START Extracted material

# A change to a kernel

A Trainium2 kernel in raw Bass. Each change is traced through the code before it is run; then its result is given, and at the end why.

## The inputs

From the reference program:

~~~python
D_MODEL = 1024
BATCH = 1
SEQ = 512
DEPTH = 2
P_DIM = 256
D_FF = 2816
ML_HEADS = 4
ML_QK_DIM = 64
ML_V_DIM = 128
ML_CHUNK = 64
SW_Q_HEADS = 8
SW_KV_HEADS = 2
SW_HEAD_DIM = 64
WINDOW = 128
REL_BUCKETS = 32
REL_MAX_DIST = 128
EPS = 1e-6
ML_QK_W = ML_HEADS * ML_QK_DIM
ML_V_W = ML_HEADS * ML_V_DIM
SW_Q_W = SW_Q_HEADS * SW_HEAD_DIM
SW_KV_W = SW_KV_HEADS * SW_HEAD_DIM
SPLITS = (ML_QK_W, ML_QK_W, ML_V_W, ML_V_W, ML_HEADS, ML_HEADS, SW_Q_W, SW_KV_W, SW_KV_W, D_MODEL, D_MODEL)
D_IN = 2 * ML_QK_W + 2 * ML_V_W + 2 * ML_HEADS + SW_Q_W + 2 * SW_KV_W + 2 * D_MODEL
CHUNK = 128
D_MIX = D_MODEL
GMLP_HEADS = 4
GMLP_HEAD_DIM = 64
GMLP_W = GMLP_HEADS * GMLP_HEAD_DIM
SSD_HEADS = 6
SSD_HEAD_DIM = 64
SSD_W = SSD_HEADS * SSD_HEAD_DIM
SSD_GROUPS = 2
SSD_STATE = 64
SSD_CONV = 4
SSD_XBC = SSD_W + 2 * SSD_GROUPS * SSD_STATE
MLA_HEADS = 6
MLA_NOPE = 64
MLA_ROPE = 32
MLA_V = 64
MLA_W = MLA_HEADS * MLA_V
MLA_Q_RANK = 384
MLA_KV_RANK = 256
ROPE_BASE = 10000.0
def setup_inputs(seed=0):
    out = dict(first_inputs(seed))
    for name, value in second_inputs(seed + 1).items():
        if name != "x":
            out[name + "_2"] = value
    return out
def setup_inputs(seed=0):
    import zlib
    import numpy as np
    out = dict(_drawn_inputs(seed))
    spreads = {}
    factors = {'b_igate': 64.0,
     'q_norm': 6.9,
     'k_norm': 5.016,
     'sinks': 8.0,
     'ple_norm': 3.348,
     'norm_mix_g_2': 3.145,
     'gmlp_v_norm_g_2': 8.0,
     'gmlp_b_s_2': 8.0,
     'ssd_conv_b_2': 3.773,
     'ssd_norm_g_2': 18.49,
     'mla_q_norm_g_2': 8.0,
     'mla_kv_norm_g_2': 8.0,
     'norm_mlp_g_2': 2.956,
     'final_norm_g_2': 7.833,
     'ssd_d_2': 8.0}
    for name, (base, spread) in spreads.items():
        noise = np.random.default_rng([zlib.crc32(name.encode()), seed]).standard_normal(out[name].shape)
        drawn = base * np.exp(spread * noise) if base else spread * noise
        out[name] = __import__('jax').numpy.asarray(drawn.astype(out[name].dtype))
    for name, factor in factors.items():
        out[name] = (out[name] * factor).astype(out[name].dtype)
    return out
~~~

END Extracted material

* Task item
Reproduce the records above exactly as they appear.

* Response for this exercise
# A change to a kernel

A Trainium2 kernel in raw Bass. Each change is traced through the code before it is run; then its result is given, and at the end why.

## The inputs

From the reference program:

~~~python
D_MODEL = 1024
BATCH = 1
SEQ = 512
DEPTH = 2
P_DIM = 256
D_FF = 2816
ML_HEADS = 4
ML_QK_DIM = 64
ML_V_DIM = 128
ML_CHUNK = 64
SW_Q_HEADS = 8
SW_KV_HEADS = 2
SW_HEAD_DIM = 64
WINDOW = 128
REL_BUCKETS = 32
REL_MAX_DIST = 128
EPS = 1e-6
ML_QK_W = ML_HEADS * ML_QK_DIM
ML_V_W = ML_HEADS * ML_V_DIM
SW_Q_W = SW_Q_HEADS * SW_HEAD_DIM
SW_KV_W = SW_KV_HEADS * SW_HEAD_DIM
SPLITS = (ML_QK_W, ML_QK_W, ML_V_W, ML_V_W, ML_HEADS, ML_HEADS, SW_Q_W, SW_KV_W, SW_KV_W, D_MODEL, D_MODEL)
D_IN = 2 * ML_QK_W + 2 * ML_V_W + 2 * ML_HEADS + SW_Q_W + 2 * SW_KV_W + 2 * D_MODEL
CHUNK = 128
D_MIX = D_MODEL
GMLP_HEADS = 4
GMLP_HEAD_DIM = 64
GMLP_W = GMLP_HEADS * GMLP_HEAD_DIM
SSD_HEADS = 6
SSD_HEAD_DIM = 64
SSD_W = SSD_HEADS * SSD_HEAD_DIM
SSD_GROUPS = 2
SSD_STATE = 64
SSD_CONV = 4
SSD_XBC = SSD_W + 2 * SSD_GROUPS * SSD_STATE
MLA_HEADS = 6
MLA_NOPE = 64
MLA_ROPE = 32
MLA_V = 64
MLA_W = MLA_HEADS * MLA_V
MLA_Q_RANK = 384
MLA_KV_RANK = 256
ROPE_BASE = 10000.0
def setup_inputs(seed=0):
    out = dict(first_inputs(seed))
    for name, value in second_inputs(seed + 1).items():
        if name != "x":
            out[name + "_2"] = value
    return out
def setup_inputs(seed=0):
    import zlib
    import numpy as np
    out = dict(_drawn_inputs(seed))
    spreads = {}
    factors = {'b_igate': 64.0,
     'q_norm': 6.9,
     'k_norm': 5.016,
     'sinks': 8.0,
     'ple_norm': 3.348,
     'norm_mix_g_2': 3.145,
     'gmlp_v_norm_g_2': 8.0,
     'gmlp_b_s_2': 8.0,
     'ssd_conv_b_2': 3.773,
     'ssd_norm_g_2': 18.49,
     'mla_q_norm_g_2': 8.0,
     'mla_kv_norm_g_2': 8.0,
     'norm_mlp_g_2': 2.956,
     'final_norm_g_2': 7.833,
     'ssd_d_2': 8.0}
    for name, (base, spread) in spreads.items():
        noise = np.random.default_rng([zlib.crc32(name.encode()), seed]).standard_normal(out[name].shape)
        drawn = base * np.exp(spread * noise) if base else spread * noise
        out[name] = __import__('jax').numpy.asarray(drawn.astype(out[name].dtype))
    for name, factor in factors.items():
        out[name] = (out[name] * factor).astype(out[name].dtype)
    return out
~~~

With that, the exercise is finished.